- [Task goal]:
Beginning at the top of the data below, write out every line exactly until you reach the line with "turn(MEM_Q)", and include that line.

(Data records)
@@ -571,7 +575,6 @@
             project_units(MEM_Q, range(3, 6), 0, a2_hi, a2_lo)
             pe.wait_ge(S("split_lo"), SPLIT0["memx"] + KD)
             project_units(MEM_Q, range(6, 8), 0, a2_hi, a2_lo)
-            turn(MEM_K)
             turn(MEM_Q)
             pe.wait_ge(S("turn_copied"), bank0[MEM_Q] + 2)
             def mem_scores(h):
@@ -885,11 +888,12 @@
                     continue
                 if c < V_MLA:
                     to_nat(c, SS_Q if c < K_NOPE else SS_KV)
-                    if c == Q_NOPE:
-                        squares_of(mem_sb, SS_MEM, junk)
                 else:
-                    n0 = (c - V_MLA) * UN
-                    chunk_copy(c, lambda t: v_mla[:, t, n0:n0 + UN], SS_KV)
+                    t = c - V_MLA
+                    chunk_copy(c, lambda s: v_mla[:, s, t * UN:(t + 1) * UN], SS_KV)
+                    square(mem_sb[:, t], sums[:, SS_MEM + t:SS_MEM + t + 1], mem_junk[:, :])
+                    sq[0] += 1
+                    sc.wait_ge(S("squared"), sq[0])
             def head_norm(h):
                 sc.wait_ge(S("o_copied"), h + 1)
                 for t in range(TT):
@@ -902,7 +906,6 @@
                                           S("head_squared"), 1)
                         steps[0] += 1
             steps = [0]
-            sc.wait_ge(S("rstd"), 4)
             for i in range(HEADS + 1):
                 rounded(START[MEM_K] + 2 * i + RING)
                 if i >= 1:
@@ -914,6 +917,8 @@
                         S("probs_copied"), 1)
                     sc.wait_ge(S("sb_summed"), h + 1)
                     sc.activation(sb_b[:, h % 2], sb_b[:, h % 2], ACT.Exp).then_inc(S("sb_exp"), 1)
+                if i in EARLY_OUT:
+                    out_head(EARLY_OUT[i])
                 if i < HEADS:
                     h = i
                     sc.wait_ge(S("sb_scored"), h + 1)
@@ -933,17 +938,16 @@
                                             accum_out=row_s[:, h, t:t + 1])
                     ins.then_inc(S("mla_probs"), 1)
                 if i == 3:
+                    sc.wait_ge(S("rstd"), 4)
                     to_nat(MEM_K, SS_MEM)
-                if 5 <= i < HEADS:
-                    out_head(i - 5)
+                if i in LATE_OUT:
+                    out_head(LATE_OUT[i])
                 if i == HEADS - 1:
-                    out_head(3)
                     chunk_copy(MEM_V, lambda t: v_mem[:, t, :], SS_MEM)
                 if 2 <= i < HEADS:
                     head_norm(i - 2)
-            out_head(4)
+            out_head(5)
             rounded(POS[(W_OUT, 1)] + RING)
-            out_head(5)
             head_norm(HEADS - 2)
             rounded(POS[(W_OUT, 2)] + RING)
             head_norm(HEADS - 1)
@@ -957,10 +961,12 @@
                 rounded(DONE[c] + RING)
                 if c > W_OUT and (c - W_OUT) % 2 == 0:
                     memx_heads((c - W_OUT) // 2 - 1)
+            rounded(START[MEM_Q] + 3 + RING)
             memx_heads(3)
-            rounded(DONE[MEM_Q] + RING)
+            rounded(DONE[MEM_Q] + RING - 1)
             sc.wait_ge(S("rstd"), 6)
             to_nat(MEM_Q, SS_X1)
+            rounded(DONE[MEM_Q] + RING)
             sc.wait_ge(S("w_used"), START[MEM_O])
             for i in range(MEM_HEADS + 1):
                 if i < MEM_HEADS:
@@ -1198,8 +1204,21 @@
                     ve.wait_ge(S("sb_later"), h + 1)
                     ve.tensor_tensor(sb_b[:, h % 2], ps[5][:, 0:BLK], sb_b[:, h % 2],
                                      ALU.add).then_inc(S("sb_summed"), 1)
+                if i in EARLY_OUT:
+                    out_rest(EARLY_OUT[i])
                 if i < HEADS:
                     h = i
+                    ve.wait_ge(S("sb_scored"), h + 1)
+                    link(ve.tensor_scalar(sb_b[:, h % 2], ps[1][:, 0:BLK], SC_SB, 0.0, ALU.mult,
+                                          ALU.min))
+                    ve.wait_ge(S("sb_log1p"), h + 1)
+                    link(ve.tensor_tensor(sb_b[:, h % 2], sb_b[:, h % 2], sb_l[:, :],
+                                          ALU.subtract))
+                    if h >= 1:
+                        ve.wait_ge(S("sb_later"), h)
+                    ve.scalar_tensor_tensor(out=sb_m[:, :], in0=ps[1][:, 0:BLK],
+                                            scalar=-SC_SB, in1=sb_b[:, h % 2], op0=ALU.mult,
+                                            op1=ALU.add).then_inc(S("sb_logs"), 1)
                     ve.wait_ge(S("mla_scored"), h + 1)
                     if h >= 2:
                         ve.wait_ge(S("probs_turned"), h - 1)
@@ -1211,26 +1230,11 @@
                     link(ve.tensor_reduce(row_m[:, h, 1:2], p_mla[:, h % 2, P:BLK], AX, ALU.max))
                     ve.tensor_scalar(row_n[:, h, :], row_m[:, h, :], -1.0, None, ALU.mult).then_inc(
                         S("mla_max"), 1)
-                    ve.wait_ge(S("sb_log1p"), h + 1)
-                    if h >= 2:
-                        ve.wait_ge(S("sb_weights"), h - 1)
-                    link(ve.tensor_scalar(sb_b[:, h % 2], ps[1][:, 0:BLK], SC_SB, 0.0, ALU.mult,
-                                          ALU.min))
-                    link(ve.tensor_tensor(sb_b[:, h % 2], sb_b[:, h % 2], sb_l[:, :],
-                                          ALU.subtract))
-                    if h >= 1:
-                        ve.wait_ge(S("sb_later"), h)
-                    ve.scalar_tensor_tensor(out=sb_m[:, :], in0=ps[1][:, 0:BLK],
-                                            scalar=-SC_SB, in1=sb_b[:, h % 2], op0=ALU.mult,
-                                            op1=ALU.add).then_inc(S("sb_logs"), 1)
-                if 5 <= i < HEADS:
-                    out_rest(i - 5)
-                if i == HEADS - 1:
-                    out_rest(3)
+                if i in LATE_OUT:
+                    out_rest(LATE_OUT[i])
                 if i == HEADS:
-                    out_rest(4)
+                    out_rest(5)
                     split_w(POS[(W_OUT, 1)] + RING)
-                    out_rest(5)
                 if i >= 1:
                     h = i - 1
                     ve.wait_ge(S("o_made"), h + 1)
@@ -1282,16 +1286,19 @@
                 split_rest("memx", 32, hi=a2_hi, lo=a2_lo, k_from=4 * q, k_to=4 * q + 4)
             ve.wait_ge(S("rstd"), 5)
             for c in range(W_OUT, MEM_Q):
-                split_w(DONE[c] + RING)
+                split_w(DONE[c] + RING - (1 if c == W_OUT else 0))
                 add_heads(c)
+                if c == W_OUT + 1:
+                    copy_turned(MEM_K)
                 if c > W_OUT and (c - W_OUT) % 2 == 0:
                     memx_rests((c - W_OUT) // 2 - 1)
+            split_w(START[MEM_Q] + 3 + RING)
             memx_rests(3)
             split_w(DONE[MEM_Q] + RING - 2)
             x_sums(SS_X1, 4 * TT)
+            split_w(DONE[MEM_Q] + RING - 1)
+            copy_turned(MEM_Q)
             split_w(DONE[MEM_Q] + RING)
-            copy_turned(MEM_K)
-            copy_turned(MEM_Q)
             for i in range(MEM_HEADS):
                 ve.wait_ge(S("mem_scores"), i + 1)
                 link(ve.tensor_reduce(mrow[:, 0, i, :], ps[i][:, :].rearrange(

- [Output of the exercise]:
@@ -571,7 +575,6 @@
             project_units(MEM_Q, range(3, 6), 0, a2_hi, a2_lo)
             pe.wait_ge(S("split_lo"), SPLIT0["memx"] + KD)
             project_units(MEM_Q, range(6, 8), 0, a2_hi, a2_lo)
-            turn(MEM_K)
             turn(MEM_Q)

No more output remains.